Output only the lines below that start at the line containing "link(nc.scalar.copy(nfb[:, 0:512], b[:, :]), nf_act, 1)" and end at the line containing "A chip would", with both ends kept.

* * *

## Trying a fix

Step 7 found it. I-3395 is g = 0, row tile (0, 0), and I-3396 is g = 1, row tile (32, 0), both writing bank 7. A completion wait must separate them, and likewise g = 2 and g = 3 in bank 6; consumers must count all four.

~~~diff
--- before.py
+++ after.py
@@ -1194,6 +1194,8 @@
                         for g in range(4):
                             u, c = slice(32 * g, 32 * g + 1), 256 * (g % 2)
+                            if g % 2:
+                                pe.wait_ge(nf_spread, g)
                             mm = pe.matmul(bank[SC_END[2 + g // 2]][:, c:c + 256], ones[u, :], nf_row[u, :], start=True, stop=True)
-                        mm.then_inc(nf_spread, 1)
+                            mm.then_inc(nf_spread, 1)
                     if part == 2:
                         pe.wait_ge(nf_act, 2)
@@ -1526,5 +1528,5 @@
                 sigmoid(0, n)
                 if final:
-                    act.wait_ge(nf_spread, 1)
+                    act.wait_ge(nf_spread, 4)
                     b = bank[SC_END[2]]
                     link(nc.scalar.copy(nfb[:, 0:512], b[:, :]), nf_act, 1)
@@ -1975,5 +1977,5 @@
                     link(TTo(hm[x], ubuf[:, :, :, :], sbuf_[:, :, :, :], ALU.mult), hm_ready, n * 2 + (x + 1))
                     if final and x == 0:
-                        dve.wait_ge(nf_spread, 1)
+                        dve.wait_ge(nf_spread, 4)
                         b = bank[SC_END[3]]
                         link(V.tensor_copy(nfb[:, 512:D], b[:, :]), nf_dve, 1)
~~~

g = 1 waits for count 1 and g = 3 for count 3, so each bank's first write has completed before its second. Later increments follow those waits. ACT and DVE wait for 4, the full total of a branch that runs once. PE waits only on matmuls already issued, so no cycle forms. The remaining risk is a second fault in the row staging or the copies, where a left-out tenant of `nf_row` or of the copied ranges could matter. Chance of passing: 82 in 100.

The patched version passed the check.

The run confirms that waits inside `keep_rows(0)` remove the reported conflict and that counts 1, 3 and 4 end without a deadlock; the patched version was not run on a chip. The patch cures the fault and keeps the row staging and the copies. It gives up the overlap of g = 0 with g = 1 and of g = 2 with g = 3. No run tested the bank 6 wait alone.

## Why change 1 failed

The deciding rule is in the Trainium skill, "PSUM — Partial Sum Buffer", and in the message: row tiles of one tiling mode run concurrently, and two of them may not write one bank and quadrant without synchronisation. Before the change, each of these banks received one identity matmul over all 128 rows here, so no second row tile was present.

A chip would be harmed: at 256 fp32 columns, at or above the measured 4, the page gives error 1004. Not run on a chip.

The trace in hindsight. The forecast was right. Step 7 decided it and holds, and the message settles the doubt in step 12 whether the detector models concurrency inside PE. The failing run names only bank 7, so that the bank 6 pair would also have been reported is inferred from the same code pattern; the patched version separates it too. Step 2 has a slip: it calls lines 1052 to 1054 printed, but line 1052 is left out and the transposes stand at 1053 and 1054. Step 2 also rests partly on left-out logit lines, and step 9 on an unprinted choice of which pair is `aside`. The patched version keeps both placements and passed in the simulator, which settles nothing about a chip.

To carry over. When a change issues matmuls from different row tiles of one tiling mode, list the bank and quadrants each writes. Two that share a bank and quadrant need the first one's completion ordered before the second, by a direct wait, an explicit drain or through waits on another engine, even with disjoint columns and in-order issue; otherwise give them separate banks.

* * *

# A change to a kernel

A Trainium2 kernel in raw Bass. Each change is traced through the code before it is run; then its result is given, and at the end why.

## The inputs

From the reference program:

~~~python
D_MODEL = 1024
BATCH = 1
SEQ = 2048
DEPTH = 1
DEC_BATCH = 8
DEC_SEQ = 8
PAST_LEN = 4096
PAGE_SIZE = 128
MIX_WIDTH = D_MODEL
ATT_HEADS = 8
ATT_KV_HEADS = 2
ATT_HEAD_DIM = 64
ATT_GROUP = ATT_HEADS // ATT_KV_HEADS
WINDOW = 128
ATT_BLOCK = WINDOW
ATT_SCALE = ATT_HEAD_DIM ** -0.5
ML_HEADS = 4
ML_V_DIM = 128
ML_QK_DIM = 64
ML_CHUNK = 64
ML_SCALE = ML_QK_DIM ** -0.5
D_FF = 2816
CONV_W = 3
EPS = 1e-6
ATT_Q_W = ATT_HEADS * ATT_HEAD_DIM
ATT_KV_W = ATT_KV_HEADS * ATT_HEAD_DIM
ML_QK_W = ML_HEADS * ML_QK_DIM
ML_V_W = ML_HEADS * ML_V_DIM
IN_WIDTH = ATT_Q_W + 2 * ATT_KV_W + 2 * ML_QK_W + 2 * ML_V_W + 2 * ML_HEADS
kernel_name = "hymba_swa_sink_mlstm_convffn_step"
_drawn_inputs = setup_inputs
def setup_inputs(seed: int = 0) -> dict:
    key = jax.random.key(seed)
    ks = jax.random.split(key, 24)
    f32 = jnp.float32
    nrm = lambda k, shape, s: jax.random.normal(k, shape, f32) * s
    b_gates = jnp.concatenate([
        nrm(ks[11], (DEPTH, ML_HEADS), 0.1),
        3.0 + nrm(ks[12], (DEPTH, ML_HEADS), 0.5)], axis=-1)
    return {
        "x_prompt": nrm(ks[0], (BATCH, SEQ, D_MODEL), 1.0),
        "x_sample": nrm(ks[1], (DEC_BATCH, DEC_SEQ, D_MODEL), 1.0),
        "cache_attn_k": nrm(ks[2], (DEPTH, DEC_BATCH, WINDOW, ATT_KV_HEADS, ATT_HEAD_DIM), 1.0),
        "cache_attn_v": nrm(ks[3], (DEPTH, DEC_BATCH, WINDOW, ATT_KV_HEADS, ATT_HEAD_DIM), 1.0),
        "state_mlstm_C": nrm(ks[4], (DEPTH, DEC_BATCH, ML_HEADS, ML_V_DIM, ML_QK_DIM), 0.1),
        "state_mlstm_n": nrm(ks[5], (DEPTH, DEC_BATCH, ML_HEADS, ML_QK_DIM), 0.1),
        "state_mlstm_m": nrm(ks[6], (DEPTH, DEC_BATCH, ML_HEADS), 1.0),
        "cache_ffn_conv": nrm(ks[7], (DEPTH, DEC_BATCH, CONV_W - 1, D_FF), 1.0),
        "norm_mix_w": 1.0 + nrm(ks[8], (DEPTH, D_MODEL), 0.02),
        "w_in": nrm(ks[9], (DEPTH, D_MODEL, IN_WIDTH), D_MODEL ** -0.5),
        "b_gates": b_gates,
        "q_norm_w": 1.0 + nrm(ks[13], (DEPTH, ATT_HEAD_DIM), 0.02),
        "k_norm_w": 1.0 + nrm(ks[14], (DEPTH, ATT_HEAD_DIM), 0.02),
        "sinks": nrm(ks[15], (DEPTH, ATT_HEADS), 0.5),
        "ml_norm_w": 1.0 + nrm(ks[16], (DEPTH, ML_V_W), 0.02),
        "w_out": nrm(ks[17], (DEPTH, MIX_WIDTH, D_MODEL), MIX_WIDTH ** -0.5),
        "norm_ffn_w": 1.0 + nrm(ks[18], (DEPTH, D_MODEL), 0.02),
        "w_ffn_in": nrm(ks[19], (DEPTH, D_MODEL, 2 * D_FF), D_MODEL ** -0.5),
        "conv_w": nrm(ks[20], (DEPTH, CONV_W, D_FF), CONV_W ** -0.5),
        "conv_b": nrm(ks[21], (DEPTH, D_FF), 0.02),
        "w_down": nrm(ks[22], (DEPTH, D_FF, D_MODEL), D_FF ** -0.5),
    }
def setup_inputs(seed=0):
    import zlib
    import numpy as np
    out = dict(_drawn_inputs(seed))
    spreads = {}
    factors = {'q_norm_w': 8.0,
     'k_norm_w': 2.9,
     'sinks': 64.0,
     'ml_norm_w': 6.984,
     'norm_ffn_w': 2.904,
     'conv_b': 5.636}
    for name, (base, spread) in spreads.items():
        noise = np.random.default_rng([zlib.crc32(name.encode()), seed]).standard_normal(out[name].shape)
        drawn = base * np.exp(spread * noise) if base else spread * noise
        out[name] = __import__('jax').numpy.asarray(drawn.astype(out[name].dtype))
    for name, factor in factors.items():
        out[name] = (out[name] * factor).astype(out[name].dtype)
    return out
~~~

* * *

◆ Response to the task:
                     link(nc.scalar.copy(nfb[:, 0:512], b[:, :]), nf_act, 1)
@@ -1975,5 +1977,5 @@
                     link(TTo(hm[x], ubuf[:, :, :, :], sbuf_[:, :, :, :], ALU.mult), hm_ready, n * 2 + (x + 1))
                     if final and x == 0:
-                        dve.wait_ge(nf_spread, 1)
+                        dve.wait_ge(nf_spread, 4)
                         b = bank[SC_END[3]]
                         link(V.tensor_copy(nfb[:, 512:D], b[:, :]), nf_dve, 1)
~~~

g = 1 waits for count 1 and g = 3 for count 3, so each bank's first write has completed before its second. Later increments follow those waits. ACT and DVE wait for 4, the full total of a branch that runs once. PE waits only on matmuls already issued, so no cycle forms. The remaining risk is a second fault in the row staging or the copies, where a left-out tenant of `nf_row` or of the copied ranges could matter. Chance of passing: 82 in 100.

The patched version passed the check.

The run confirms that waits inside `keep_rows(0)` remove the reported conflict and that counts 1, 3 and 4 end without a deadlock; the patched version was not run on a chip. The patch cures the fault and keeps the row staging and the copies. It gives up the overlap of g = 0 with g = 1 and of g = 2 with g = 3. No run tested the bank 6 wait alone.

## Why change 1 failed

The deciding rule is in the Trainium skill, "PSUM — Partial Sum Buffer", and in the message: row tiles of one tiling mode run concurrently, and two of them may not write one bank and quadrant without synchronisation. Before the change, each of these banks received one identity matmul over all 128 rows here, so no second row tile was present.

A chip would be harmed: at 256 fp32 columns, at or above the measured 4, the page gives error 1004. Not run on a chip.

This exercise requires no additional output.